● Try it
An exact reproduction of all the entries is the expected answer.

● Material for this task
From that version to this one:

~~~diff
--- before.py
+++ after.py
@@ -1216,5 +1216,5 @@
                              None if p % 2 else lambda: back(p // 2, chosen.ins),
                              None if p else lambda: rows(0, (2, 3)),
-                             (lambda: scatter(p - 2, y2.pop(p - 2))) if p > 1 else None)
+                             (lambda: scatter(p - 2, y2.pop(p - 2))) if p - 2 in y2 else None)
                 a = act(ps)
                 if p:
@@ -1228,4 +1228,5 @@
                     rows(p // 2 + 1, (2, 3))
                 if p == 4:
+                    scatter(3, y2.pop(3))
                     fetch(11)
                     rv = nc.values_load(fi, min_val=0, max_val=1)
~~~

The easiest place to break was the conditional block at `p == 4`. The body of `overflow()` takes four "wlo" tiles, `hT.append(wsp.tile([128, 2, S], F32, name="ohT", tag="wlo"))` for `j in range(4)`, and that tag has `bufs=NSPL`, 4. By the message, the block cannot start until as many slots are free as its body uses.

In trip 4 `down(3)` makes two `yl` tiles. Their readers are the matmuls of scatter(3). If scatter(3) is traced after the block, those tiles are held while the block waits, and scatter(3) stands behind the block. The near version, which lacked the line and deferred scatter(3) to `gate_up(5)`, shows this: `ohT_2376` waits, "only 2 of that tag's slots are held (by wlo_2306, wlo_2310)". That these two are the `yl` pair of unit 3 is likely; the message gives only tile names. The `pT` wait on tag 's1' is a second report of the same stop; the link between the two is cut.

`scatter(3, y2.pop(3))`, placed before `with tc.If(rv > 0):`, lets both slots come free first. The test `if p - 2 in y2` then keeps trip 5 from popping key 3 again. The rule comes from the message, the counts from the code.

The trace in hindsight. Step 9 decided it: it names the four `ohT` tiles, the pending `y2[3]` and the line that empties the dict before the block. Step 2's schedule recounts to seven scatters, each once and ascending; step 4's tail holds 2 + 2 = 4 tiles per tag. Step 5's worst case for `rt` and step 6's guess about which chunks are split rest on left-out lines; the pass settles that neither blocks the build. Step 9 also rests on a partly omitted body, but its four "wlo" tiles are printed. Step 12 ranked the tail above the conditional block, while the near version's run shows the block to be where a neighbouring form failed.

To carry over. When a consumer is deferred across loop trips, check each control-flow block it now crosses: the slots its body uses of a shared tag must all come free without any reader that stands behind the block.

● Output for this task
From that version to this one:

~~~diff
--- before.py
+++ after.py
@@ -1216,5 +1216,5 @@
                              None if p % 2 else lambda: back(p // 2, chosen.ins),
                              None if p else lambda: rows(0, (2, 3)),
-                             (lambda: scatter(p - 2, y2.pop(p - 2))) if p > 1 else None)
+                             (lambda: scatter(p - 2, y2.pop(p - 2))) if p - 2 in y2 else None)
                 a = act(ps)
                 if p:
@@ -1228,4 +1228,5 @@
                     rows(p // 2 + 1, (2, 3))
                 if p == 4:
+                    scatter(3, y2.pop(3))
                     fetch(11)
                     rv = nc.values_load(fi, min_val=0, max_val=1)
~~~

The easiest place to break was the conditional block at `p == 4`. The body of `overflow()` takes four "wlo" tiles, `hT.append(wsp.tile([128, 2, S], F32, name="ohT", tag="wlo"))` for `j in range(4)`, and that tag has `bufs=NSPL`, 4. By the message, the block cannot start until as many slots are free as its body uses.

In trip 4 `down(3)` makes two `yl` tiles. Their readers are the matmuls of scatter(3). If scatter(3) is traced after the block, those tiles are held while the block waits, and scatter(3) stands behind the block. The near version, which lacked the line and deferred scatter(3) to `gate_up(5)`, shows this: `ohT_2376` waits, "only 2 of that tag's slots are held (by wlo_2306, wlo_2310)". That these two are the `yl` pair of unit 3 is likely; the message gives only tile names. The `pT` wait on tag 's1' is a second report of the same stop; the link between the two is cut.

`scatter(3, y2.pop(3))`, placed before `with tc.If(rv > 0):`, lets both slots come free first. The test `if p - 2 in y2` then keeps trip 5 from popping key 3 again. The rule comes from the message, the counts from the code.

The trace in hindsight. Step 9 decided it: it names the four `ohT` tiles, the pending `y2[3]` and the line that empties the dict before the block. Step 2's schedule recounts to seven scatters, each once and ascending; step 4's tail holds 2 + 2 = 4 tiles per tag. Step 5's worst case for `rt` and step 6's guess about which chunks are split rest on left-out lines; the pass settles that neither blocks the build. Step 9 also rests on a partly omitted body, but its four "wlo" tiles are printed. Step 12 ranked the tail above the conditional block, while the near version's run shows the block to be where a neighbouring form failed.

To carry over. When a consumer is deferred across loop trips, check each control-flow block it now crosses: the slots its body uses of a shared tag must all come free without any reader that stands behind the block.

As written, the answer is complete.